(Beginning of Task input)
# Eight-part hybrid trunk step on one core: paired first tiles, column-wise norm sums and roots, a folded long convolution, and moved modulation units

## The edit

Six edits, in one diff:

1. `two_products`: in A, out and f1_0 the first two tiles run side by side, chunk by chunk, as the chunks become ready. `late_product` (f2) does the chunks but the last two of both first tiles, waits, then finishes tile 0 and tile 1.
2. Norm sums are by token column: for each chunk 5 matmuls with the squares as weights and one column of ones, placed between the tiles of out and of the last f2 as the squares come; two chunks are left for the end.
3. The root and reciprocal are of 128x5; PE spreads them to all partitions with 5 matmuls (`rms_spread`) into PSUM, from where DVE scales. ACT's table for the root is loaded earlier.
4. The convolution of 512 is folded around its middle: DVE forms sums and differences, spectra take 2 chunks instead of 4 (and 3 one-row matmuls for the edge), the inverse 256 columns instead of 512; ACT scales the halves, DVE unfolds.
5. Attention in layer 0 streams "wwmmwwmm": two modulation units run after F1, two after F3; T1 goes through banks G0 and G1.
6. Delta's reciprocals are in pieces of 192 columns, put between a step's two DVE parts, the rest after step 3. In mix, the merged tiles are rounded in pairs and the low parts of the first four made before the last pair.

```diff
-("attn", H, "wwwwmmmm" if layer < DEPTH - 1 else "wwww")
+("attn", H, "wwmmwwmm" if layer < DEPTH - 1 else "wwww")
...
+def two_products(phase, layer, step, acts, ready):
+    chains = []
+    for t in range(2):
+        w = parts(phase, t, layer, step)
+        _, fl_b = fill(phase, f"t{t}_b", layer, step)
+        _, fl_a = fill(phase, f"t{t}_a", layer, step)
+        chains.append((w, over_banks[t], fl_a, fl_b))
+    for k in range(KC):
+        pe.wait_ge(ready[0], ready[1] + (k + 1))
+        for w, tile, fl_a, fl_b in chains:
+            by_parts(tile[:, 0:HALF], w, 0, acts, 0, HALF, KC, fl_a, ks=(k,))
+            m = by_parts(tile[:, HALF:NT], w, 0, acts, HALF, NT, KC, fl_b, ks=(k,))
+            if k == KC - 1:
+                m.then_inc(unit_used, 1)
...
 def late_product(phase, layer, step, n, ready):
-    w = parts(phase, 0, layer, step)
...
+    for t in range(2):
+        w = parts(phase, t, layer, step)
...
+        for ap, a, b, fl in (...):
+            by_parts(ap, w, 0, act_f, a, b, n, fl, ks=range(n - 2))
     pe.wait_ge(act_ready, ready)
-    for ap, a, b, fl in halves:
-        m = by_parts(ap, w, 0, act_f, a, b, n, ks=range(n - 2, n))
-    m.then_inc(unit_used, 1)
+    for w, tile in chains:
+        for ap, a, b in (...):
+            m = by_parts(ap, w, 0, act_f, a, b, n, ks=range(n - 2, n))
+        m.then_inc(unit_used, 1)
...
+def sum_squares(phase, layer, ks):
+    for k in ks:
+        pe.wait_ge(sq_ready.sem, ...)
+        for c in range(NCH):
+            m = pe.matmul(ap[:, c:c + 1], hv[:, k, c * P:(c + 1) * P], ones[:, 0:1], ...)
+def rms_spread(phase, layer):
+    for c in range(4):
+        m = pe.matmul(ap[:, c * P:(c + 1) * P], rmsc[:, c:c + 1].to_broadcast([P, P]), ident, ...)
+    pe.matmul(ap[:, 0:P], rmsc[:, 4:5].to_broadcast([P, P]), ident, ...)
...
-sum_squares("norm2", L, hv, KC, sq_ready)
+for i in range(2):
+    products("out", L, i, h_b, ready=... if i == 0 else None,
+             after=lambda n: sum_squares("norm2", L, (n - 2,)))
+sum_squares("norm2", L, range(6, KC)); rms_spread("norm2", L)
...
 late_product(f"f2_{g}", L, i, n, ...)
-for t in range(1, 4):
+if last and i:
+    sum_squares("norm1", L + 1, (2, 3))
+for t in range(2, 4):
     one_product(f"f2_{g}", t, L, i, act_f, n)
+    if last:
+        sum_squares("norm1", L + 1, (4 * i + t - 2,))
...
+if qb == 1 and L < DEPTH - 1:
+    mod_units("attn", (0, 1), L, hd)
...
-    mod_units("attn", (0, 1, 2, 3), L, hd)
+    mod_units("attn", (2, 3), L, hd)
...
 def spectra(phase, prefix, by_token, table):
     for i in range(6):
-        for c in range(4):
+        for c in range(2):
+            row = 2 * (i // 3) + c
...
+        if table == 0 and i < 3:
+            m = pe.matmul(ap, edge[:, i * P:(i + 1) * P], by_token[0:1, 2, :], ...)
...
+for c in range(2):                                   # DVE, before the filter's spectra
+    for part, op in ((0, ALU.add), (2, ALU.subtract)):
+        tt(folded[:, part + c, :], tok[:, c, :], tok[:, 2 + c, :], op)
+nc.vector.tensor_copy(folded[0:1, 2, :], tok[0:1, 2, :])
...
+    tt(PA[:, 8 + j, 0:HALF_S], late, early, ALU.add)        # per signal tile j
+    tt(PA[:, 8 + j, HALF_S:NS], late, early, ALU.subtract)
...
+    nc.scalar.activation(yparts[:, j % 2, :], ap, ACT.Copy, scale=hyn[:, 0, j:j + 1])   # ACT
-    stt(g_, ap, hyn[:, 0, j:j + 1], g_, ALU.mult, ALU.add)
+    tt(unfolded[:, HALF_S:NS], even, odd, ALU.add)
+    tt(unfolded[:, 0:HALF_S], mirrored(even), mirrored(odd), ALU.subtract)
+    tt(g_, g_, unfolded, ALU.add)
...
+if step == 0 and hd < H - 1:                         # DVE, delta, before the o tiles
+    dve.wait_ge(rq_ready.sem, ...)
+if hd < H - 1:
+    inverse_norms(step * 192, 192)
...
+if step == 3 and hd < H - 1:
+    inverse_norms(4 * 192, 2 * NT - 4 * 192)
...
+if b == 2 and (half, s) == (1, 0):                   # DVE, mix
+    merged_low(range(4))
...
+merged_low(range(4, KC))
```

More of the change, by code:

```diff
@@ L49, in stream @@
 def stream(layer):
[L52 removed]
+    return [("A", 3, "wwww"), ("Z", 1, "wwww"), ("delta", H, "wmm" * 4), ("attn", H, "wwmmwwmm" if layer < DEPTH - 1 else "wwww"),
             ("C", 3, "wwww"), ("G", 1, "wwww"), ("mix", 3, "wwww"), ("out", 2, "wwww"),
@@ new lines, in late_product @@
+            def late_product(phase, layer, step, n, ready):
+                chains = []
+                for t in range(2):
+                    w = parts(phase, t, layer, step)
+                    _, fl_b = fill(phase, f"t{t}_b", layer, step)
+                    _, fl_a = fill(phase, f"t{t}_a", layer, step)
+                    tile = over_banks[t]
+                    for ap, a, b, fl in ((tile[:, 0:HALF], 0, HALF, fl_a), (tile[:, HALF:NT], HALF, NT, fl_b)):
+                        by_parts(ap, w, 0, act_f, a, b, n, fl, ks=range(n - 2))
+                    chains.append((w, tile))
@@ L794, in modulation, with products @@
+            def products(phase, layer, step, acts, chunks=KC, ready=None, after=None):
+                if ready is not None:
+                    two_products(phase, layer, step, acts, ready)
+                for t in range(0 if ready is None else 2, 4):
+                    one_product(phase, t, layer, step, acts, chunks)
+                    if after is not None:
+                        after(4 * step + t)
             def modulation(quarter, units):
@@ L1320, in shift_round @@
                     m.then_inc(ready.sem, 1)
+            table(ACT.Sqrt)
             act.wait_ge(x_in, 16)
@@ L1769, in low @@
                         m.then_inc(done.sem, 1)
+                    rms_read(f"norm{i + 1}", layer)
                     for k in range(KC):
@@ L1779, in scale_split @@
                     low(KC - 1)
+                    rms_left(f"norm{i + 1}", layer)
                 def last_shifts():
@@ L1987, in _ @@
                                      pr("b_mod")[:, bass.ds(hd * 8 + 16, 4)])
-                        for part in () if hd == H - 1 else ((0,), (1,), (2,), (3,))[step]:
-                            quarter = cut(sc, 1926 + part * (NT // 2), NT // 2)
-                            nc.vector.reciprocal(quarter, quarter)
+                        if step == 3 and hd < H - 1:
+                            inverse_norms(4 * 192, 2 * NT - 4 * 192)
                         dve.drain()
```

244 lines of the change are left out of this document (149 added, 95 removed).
(End of Task input)
### Assignment
Each line of the records above, from the first through the one containing "2. Norm sums", is to be retyped exactly; no other line belongs.

### Answer to the problem
# Eight-part hybrid trunk step on one core: paired first tiles, column-wise norm sums and roots, a folded long convolution, and moved modulation units

## The edit

Six edits, in one diff:

1. `two_products`: in A, out and f1_0 the first two tiles run side by side, chunk by chunk, as the chunks become ready. `late_product` (f2) does the chunks but the last two of both first tiles, waits, then finishes tile 0 and tile 1.
2. Norm sums are by token column: for each chunk 5 matmuls with the squares as weights and one column of ones, placed between the tiles of out and of the last f2 as the squares come; two chunks are left for the end.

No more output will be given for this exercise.